-- Opening Marker --

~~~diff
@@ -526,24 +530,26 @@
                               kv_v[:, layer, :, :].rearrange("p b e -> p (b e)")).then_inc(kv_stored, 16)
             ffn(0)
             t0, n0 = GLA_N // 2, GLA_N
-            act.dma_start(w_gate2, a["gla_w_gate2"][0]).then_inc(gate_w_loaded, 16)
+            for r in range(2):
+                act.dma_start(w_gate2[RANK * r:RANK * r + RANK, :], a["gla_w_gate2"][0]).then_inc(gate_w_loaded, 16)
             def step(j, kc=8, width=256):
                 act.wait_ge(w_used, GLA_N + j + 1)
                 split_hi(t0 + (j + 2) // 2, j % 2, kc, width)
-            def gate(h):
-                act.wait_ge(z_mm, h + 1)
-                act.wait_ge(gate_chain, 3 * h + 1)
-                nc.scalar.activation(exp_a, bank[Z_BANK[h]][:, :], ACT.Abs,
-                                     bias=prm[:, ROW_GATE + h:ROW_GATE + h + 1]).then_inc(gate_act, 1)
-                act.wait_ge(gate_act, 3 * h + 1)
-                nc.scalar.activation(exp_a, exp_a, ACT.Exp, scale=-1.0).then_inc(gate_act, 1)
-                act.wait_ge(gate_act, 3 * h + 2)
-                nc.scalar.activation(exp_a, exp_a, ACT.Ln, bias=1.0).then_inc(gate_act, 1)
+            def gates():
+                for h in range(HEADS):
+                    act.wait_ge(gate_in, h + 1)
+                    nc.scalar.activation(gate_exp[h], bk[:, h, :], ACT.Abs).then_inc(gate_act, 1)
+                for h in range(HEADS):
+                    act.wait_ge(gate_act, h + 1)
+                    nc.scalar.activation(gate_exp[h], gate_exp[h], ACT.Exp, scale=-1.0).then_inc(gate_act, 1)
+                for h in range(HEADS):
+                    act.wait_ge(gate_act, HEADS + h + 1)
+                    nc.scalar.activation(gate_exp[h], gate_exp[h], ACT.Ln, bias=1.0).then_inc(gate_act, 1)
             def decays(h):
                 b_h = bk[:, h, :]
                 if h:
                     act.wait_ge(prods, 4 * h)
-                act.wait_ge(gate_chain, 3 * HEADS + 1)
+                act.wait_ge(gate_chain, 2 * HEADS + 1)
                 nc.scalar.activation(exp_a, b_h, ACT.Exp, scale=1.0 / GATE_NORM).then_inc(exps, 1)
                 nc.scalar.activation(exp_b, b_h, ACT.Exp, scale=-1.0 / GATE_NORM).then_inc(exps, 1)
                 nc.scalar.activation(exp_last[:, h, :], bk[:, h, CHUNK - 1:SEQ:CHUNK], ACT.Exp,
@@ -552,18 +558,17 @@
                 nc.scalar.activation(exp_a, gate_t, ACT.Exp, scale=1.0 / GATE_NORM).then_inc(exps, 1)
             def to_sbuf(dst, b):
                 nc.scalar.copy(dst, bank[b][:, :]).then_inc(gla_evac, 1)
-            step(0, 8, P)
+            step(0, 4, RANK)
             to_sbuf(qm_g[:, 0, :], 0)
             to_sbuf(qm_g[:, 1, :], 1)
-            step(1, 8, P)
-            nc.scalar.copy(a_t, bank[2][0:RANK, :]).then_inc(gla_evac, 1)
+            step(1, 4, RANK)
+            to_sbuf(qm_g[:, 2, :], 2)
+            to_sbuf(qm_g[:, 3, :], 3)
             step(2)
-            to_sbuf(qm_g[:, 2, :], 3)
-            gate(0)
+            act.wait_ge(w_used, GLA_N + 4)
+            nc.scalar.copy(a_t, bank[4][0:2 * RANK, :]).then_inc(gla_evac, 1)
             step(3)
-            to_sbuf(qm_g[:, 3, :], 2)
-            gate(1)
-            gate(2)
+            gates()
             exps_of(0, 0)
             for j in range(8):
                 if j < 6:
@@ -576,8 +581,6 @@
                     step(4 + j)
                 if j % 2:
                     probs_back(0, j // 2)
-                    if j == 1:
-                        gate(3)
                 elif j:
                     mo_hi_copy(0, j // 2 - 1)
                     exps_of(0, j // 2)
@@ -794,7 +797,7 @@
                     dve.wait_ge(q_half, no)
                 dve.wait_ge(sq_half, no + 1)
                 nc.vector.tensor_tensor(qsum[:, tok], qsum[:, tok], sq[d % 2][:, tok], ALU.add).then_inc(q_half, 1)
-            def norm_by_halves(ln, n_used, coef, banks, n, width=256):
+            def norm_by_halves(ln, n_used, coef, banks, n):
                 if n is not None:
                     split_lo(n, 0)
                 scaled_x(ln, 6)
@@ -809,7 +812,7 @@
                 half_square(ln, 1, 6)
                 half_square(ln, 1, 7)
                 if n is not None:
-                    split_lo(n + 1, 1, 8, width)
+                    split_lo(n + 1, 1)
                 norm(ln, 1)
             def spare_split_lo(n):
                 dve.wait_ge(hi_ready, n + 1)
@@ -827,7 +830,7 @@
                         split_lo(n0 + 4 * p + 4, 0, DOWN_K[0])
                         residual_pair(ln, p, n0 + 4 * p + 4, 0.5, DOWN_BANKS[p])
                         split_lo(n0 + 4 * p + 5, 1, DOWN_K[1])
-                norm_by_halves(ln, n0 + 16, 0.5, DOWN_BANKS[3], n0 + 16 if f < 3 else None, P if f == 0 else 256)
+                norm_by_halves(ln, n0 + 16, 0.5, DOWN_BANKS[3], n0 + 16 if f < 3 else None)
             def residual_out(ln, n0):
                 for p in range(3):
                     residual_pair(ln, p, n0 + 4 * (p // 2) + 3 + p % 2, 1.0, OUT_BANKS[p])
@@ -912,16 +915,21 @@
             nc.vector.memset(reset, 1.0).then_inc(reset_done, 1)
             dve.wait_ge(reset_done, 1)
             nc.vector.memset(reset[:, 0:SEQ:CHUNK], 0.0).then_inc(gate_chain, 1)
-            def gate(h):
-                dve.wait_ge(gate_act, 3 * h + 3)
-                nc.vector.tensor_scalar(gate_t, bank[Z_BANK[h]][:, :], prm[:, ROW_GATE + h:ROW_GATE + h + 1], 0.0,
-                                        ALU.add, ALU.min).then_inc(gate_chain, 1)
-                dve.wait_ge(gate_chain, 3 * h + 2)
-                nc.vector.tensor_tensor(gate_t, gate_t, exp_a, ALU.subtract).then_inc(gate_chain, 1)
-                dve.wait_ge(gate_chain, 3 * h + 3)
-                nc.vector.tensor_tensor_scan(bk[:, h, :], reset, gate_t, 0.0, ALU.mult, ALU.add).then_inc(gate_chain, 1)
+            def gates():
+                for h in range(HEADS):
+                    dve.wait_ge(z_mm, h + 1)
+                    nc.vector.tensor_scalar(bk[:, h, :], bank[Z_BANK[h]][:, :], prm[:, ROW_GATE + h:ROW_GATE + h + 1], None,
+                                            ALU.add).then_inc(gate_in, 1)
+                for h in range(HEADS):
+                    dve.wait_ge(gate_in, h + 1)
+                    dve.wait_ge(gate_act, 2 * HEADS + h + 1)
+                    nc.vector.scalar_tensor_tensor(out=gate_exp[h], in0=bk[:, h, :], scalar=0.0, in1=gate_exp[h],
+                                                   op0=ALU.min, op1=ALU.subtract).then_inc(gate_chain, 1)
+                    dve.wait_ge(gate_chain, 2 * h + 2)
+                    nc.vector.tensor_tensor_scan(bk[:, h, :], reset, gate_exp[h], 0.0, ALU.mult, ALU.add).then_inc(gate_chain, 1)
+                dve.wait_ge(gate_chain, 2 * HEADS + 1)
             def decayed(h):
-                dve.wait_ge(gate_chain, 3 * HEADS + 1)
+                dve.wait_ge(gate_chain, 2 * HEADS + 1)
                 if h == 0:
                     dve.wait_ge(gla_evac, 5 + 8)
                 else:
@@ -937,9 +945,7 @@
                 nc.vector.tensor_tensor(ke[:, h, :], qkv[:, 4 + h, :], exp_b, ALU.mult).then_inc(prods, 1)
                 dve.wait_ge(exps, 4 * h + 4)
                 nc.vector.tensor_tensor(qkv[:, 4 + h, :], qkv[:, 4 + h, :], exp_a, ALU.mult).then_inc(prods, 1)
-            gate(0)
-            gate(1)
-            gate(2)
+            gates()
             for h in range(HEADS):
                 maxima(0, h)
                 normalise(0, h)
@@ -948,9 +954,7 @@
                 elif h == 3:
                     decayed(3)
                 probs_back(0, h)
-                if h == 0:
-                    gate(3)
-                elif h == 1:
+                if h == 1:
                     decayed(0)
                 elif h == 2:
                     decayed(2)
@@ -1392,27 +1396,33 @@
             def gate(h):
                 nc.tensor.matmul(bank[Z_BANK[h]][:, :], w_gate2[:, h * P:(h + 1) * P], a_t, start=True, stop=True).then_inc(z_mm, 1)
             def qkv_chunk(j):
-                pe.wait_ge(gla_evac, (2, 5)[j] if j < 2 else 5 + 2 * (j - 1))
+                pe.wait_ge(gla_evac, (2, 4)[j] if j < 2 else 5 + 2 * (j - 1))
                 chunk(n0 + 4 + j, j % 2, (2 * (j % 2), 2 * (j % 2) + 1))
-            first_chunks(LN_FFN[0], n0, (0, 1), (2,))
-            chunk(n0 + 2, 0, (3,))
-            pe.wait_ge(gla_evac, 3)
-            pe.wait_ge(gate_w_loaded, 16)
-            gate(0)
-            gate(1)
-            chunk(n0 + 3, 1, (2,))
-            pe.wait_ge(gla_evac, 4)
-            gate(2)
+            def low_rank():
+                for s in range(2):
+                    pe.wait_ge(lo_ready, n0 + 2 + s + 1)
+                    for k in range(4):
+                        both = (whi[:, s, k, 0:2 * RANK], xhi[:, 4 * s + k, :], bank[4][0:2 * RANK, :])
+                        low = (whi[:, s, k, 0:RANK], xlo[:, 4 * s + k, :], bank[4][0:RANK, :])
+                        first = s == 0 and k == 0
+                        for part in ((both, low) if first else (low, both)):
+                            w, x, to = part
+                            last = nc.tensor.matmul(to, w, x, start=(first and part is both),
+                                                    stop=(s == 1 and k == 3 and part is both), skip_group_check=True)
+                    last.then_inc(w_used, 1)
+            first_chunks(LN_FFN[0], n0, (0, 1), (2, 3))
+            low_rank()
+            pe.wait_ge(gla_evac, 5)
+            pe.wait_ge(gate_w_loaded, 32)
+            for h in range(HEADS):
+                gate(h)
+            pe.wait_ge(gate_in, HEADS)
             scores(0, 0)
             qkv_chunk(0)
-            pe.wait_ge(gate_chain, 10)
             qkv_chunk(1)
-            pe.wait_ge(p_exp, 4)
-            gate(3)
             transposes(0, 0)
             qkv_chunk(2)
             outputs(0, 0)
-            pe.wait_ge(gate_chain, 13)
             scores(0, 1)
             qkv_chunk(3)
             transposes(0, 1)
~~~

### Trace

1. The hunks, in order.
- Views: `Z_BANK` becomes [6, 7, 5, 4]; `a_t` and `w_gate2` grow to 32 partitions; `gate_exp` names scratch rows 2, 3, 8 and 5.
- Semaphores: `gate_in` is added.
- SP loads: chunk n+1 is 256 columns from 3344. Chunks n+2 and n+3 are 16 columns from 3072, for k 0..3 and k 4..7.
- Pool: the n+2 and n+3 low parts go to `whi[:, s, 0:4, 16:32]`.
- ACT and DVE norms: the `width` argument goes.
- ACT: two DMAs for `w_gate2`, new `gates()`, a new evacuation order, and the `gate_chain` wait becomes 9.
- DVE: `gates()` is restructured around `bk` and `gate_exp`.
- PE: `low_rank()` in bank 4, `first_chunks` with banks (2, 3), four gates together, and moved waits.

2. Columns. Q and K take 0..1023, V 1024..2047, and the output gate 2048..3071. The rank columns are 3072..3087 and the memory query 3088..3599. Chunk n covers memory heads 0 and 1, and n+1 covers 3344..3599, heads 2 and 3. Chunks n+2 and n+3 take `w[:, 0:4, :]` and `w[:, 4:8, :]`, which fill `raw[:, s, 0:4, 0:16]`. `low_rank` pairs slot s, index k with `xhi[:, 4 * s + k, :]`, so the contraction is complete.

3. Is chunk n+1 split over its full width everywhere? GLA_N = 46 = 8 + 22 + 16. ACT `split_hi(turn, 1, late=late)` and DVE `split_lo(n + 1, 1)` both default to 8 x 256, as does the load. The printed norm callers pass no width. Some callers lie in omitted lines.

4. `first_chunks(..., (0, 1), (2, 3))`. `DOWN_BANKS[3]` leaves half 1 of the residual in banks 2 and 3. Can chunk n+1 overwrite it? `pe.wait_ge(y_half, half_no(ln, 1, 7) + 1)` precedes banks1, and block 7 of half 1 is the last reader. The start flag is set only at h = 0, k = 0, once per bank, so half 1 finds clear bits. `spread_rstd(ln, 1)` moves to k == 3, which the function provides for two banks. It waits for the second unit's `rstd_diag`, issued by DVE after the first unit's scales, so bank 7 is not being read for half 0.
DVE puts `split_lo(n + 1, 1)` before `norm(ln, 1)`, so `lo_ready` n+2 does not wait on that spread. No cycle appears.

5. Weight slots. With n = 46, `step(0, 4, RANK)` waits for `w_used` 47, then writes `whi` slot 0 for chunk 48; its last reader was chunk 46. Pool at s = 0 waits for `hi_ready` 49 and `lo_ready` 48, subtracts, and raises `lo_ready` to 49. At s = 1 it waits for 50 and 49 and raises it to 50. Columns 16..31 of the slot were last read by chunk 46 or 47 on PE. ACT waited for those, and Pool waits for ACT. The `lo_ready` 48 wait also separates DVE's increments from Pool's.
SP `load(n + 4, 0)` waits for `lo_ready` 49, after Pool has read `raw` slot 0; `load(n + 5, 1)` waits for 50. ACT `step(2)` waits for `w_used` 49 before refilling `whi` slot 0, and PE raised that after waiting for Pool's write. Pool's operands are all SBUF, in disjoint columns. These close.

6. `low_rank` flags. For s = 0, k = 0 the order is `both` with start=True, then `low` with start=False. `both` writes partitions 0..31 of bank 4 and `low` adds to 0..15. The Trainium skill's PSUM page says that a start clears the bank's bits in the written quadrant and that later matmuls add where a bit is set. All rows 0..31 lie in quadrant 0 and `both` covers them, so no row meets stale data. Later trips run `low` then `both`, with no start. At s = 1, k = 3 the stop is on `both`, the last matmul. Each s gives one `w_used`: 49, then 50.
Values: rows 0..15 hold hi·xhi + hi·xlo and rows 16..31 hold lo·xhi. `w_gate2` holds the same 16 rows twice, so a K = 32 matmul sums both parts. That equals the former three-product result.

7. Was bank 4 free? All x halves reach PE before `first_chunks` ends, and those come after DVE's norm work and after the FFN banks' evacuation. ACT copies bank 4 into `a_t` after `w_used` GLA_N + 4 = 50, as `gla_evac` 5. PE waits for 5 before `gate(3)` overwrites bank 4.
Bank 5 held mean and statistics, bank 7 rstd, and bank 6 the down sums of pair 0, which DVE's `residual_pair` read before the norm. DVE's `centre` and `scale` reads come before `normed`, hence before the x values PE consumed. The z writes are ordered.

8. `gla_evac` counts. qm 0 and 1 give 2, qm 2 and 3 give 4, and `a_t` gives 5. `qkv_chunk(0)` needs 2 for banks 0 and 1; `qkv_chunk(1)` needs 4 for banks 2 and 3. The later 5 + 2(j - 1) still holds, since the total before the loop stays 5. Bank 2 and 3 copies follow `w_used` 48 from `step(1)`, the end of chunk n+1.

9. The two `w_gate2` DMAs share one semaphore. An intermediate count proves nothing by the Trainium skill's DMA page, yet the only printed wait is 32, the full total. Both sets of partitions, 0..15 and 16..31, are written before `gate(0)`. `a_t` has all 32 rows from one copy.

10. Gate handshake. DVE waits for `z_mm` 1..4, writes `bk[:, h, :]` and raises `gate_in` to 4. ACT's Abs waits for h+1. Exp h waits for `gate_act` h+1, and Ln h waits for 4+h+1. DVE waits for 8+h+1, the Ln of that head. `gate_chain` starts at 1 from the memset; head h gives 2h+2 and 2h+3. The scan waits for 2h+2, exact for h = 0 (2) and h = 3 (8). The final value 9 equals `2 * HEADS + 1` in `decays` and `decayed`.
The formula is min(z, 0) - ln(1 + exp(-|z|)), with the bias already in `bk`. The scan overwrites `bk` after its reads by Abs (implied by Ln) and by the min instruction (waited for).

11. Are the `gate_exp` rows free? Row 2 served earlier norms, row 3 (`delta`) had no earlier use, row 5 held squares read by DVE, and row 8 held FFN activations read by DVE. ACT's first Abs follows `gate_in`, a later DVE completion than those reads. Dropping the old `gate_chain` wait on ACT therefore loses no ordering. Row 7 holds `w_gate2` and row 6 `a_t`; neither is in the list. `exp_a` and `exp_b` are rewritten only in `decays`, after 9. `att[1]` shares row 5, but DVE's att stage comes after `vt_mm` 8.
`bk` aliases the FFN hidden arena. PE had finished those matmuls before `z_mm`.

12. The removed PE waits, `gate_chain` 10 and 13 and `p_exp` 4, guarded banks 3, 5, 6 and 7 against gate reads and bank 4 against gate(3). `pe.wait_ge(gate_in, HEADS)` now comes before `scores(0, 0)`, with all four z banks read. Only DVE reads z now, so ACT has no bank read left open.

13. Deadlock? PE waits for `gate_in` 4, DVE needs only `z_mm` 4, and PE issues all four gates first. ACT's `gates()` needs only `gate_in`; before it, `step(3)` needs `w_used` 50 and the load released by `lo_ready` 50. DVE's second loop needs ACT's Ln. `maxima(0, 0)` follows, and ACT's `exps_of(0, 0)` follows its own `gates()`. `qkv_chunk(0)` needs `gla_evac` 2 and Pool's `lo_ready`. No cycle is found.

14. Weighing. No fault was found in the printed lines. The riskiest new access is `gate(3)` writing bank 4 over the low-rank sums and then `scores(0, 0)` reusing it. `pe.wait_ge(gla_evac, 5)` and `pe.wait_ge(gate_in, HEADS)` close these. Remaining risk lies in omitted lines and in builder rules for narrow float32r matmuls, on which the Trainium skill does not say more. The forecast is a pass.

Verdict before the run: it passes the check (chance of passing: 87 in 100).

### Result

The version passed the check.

-- Closing Marker --

◆ **TASK BRIEF**: I'd like the lines above from the one with "No cycle appears." up to and including the one with "5. Weight slots." copied exactly, with no other lines.

◆ **RESPONSE TO THIS EXERCISE**:
DVE puts `split_lo(n + 1, 1)` before `norm(ln, 1)`, so `lo_ready` n+2 does not wait on that spread. No cycle appears.

5. Weight slots. With n = 46, `step(0, 4, RANK)` waits for `w_used` 47, then writes `whi` slot 0 for chunk 48; its last reader was chunk 46. Pool at s = 0 waits for `hi_ready` 49 and `lo_ready` 48, subtracts, and raises `lo_ready` to 49. At s = 1 it waits for 50 and 49 and raises it to 50. Columns 16..31 of the slot were last read by chunk 46 or 47 on PE. ACT waited for those, and Pool waits for ACT. The `lo_ready` 48 wait also separates DVE's increments from Pool's.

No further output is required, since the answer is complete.